■ Extracted records

***

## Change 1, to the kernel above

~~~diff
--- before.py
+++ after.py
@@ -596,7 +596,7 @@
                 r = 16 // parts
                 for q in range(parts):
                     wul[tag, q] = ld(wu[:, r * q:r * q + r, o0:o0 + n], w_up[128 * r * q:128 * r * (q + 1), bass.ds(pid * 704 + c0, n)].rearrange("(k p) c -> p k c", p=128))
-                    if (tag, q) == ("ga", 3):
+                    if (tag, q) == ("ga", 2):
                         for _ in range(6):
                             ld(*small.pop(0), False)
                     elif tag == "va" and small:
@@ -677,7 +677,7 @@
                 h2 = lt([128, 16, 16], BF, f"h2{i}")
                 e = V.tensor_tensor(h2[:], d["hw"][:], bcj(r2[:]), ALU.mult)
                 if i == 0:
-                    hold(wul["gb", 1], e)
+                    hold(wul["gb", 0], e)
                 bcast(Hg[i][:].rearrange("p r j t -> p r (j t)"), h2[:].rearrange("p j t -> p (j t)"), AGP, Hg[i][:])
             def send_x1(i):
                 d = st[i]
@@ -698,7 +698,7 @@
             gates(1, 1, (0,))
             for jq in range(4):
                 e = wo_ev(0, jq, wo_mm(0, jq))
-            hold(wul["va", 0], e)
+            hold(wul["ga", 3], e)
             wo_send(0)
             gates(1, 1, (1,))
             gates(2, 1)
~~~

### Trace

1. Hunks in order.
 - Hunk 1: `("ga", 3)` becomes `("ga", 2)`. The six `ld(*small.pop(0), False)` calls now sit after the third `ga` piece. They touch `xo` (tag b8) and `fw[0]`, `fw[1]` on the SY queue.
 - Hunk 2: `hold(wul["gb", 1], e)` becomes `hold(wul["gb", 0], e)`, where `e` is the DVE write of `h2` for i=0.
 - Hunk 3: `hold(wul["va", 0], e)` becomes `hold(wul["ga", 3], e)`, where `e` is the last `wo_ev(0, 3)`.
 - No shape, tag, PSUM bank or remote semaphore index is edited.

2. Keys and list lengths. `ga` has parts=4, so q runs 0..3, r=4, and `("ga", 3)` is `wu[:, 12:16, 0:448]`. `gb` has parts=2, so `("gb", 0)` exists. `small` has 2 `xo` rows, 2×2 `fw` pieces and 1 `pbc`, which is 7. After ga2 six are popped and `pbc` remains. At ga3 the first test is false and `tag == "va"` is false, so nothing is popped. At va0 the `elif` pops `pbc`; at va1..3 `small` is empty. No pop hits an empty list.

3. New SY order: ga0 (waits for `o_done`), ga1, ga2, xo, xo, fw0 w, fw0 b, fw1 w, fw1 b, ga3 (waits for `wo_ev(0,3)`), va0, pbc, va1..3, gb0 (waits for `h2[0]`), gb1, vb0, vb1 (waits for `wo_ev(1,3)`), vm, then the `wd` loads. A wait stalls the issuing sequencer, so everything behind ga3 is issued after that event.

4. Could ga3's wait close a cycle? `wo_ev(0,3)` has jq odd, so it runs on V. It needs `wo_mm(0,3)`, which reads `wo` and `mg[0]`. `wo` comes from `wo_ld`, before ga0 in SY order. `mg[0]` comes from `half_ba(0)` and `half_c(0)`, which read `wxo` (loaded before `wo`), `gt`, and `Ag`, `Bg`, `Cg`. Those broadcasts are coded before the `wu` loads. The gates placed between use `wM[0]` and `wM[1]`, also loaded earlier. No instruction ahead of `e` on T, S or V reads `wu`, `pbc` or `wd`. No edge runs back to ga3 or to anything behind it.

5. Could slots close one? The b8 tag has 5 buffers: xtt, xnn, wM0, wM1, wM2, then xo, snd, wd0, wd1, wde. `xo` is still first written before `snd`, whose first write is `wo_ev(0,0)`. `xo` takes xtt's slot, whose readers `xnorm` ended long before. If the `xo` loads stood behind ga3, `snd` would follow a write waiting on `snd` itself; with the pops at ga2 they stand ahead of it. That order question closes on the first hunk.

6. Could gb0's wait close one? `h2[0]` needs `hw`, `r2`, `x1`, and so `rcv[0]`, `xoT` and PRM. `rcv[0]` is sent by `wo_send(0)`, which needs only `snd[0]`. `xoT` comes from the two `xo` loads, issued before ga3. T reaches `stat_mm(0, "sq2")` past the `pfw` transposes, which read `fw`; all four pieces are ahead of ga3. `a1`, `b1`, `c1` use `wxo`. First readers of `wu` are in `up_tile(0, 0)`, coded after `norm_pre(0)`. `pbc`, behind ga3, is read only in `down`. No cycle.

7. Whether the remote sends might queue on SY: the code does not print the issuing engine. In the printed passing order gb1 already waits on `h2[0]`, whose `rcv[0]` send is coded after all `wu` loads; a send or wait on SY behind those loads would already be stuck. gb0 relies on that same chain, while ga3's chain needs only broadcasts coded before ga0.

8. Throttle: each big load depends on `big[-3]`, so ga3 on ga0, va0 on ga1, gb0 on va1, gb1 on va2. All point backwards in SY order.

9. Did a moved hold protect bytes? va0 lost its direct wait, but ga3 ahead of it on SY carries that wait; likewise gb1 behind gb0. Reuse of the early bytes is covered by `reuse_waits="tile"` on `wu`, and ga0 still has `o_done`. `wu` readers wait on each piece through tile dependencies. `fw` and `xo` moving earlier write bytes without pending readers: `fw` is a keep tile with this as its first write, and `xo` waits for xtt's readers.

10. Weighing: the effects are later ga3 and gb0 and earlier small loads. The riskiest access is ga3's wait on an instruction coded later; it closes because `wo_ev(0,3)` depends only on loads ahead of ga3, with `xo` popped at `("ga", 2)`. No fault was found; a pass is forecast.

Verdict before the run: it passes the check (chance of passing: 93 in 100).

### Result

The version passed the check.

***

■ GOAL OF THE EXERCISE
Going line by line through the data, tally each one that includes the string "passing", and answer with the tally only.

■ ANSWER SECTION
2